Would you repeat, exactly as given, the line with "i in (1, 2)]" and every line after it to the end of the entries?

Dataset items
^^^^^^^^^^^^^^^^
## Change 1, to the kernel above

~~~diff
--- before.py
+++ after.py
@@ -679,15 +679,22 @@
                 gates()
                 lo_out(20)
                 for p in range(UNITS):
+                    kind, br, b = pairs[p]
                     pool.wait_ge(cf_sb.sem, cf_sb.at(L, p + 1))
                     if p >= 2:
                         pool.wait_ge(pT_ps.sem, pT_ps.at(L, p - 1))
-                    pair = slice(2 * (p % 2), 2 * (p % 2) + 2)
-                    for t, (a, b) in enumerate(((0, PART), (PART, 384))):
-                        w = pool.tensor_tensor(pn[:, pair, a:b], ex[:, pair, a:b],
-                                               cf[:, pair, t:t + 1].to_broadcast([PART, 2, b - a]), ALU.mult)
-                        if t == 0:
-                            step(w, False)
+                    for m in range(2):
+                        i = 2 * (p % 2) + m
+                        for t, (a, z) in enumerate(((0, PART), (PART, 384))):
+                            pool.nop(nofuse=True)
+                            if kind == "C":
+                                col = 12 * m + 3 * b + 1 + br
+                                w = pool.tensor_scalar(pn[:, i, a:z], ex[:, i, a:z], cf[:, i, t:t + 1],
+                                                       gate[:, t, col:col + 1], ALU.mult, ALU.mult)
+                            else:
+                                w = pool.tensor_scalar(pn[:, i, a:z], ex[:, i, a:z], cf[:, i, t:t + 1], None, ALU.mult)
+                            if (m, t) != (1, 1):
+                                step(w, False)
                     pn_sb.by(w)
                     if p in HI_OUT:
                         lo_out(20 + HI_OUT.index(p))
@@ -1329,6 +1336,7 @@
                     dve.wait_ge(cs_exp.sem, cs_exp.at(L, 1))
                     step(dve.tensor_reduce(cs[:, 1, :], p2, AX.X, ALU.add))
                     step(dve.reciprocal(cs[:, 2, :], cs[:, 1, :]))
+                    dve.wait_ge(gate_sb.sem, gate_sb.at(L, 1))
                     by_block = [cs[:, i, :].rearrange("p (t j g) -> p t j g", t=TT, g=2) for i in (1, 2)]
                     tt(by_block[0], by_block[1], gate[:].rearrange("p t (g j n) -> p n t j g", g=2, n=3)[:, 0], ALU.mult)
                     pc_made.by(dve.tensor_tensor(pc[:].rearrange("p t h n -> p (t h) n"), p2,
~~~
^^^^^^^^^^^^^^^^
__Task solution__
                     by_block = [cs[:, i, :].rearrange("p (t j g) -> p t j g", t=TT, g=2) for i in (1, 2)]
                     tt(by_block[0], by_block[1], gate[:].rearrange("p t (g j n) -> p n t j g", g=2, n=3)[:, 0], ALU.mult)
                     pc_made.by(dve.tensor_tensor(pc[:].rearrange("p t h n -> p (t h) n"), p2,
~~~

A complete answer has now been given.